** Instructions for the task **
Would you print the material exactly, starting at its first line and ending at the line holding "V.2 A.25 G.15"?

__________

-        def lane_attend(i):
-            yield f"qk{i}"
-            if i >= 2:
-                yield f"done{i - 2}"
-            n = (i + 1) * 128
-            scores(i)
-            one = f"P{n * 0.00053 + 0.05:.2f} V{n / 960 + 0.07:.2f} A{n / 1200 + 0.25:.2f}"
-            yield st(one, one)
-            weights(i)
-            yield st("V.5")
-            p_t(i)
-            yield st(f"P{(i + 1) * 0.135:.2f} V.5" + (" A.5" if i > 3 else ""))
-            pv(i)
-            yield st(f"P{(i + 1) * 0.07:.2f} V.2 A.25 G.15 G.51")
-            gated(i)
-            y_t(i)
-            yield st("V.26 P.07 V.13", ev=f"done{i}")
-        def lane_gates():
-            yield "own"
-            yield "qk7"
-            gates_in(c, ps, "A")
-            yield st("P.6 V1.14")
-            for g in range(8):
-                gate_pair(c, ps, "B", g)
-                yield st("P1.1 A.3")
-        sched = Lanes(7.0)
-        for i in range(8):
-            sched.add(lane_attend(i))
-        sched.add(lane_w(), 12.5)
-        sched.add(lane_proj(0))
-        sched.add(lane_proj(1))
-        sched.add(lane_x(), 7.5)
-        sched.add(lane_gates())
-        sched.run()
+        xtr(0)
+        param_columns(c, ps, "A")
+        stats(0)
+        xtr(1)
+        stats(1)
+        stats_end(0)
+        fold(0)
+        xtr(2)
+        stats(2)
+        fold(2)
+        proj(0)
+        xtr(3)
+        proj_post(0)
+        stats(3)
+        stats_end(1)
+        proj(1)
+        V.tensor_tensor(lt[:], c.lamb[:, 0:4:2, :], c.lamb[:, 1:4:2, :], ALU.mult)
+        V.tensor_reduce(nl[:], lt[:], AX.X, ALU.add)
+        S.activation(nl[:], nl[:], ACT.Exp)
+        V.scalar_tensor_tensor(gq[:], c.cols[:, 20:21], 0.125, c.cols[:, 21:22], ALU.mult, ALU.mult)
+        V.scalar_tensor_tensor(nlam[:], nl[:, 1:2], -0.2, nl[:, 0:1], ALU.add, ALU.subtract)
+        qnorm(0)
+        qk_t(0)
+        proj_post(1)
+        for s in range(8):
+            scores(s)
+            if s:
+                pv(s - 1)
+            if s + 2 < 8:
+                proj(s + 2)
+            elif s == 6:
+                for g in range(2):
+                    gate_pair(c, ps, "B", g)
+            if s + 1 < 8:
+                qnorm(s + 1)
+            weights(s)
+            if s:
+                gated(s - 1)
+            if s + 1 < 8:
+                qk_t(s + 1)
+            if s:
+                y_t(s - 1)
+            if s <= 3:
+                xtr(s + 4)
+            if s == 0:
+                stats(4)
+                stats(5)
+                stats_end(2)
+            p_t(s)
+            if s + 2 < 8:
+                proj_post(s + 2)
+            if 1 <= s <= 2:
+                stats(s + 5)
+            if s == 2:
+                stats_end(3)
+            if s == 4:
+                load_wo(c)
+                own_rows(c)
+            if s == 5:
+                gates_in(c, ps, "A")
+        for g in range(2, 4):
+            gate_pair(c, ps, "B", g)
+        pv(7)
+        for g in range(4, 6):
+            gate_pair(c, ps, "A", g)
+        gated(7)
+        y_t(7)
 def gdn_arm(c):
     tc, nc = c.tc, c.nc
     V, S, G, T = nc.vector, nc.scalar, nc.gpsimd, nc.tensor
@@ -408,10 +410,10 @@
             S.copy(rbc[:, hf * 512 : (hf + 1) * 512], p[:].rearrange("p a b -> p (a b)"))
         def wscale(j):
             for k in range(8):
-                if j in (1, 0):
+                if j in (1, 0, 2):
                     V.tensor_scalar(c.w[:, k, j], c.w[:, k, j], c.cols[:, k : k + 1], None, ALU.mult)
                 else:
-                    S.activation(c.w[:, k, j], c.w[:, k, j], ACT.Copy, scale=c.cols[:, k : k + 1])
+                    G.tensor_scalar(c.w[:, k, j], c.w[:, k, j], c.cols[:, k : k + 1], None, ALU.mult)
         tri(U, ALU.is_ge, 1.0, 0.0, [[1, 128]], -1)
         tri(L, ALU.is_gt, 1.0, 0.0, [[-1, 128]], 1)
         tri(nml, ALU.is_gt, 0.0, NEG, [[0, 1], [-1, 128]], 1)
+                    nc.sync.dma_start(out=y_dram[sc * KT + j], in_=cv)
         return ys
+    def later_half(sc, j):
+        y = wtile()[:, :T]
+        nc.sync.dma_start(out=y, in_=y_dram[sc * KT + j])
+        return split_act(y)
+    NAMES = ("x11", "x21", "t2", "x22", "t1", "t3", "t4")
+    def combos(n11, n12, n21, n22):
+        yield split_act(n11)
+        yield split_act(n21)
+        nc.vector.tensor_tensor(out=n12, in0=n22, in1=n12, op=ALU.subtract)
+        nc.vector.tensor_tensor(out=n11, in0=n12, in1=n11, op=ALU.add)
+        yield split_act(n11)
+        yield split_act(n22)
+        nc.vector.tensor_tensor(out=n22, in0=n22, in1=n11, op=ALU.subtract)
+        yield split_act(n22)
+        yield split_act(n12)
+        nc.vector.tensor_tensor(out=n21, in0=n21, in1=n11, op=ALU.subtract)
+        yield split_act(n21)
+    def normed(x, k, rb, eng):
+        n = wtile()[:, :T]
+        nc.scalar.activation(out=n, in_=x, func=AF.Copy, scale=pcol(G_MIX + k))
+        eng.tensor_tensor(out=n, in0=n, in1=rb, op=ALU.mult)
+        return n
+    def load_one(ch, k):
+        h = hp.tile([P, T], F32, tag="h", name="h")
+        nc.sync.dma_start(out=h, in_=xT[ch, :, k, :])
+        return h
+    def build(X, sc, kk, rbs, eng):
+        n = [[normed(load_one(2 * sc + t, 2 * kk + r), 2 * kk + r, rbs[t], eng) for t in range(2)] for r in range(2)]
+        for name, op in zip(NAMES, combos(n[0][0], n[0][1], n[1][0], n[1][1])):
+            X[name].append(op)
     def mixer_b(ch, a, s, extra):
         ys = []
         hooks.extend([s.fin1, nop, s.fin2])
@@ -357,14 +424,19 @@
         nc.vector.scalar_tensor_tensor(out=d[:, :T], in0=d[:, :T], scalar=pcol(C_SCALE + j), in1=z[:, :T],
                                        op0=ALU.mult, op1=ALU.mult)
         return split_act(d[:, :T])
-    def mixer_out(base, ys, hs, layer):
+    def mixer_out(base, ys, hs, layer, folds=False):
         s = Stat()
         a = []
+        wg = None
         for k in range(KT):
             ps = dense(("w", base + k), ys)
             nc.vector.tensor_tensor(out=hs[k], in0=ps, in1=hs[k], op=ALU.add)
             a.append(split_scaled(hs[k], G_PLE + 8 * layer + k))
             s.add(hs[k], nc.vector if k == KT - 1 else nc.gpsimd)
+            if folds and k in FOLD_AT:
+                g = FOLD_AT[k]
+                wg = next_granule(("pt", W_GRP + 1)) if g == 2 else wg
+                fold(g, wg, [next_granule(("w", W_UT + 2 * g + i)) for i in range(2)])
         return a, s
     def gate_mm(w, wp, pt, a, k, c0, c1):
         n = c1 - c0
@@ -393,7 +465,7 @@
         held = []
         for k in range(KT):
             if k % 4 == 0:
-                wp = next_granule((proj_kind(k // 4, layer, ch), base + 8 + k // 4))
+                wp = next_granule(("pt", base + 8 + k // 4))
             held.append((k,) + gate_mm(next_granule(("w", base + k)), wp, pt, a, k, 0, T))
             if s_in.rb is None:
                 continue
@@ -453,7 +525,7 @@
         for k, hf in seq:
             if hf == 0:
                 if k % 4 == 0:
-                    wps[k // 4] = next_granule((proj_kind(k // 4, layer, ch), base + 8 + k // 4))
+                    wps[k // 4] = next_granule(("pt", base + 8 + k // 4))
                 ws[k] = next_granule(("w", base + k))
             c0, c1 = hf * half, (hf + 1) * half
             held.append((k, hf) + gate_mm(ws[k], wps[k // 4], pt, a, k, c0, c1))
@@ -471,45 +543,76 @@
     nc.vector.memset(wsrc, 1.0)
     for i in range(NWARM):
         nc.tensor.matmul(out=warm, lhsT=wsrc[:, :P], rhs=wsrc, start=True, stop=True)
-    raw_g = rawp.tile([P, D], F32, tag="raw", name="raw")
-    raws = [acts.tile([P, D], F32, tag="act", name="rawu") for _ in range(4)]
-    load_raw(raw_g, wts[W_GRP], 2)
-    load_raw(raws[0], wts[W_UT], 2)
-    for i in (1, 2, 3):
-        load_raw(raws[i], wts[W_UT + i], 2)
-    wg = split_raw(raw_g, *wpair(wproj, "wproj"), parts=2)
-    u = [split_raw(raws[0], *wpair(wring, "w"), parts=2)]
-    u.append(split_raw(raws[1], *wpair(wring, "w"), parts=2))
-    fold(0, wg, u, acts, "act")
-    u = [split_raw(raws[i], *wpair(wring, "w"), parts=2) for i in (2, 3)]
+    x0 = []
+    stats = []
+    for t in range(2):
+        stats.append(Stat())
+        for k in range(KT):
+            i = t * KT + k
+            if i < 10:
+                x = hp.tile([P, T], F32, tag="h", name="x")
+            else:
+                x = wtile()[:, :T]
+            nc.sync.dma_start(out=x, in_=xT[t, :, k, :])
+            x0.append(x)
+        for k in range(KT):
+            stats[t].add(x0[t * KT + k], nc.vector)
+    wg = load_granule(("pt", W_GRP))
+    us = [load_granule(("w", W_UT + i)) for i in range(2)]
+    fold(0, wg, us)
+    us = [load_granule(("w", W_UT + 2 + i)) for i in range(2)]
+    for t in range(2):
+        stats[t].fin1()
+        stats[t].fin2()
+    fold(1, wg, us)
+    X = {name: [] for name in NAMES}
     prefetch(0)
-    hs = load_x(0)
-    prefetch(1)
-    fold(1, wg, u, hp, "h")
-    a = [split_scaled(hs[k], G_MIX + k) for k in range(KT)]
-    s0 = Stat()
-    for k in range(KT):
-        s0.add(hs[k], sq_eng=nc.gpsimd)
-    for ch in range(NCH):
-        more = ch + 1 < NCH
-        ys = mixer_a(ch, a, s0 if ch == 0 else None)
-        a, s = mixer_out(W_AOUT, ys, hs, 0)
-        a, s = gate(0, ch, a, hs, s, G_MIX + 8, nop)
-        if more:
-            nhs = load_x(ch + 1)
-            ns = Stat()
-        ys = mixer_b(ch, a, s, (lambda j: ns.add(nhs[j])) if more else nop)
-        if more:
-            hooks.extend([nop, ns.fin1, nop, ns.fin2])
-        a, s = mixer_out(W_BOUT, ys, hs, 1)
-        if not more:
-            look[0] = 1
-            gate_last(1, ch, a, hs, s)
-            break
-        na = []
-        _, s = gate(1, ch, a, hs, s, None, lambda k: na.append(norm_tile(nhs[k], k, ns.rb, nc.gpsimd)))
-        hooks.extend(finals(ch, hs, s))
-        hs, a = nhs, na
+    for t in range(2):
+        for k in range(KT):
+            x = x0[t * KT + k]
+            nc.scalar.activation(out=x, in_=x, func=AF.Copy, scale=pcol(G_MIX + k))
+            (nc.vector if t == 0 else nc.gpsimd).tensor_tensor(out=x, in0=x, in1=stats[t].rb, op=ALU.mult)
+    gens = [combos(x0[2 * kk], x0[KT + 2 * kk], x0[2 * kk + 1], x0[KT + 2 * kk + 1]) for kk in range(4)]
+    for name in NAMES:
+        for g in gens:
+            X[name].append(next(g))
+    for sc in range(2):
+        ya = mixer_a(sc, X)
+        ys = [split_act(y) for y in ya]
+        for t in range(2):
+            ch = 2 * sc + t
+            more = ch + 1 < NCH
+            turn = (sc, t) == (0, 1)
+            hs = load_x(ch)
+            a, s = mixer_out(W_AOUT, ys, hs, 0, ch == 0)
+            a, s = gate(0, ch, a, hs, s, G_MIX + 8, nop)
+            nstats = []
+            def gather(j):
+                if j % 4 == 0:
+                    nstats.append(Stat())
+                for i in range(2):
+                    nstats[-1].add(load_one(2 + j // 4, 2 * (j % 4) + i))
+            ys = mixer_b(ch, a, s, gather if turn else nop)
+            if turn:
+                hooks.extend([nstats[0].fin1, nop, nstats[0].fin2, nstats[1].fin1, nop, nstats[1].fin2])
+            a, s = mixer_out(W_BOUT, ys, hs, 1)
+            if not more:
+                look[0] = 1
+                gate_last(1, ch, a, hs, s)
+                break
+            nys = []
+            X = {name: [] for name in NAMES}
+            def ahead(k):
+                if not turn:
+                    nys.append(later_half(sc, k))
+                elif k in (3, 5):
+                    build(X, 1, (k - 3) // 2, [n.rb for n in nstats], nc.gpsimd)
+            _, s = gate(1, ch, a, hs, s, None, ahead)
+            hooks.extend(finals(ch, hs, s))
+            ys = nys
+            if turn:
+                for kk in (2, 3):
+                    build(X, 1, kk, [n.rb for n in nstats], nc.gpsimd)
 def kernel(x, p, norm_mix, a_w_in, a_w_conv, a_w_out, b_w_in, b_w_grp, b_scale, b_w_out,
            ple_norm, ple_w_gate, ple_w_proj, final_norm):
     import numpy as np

__________

** Task result **
-        def lane_attend(i):
-            yield f"qk{i}"
-            if i >= 2:
-                yield f"done{i - 2}"
-            n = (i + 1) * 128
-            scores(i)
-            one = f"P{n * 0.00053 + 0.05:.2f} V{n / 960 + 0.07:.2f} A{n / 1200 + 0.25:.2f}"
-            yield st(one, one)
-            weights(i)
-            yield st("V.5")
-            p_t(i)
-            yield st(f"P{(i + 1) * 0.135:.2f} V.5" + (" A.5" if i > 3 else ""))
-            pv(i)
-            yield st(f"P{(i + 1) * 0.07:.2f} V.2 A.25 G.15 G.51")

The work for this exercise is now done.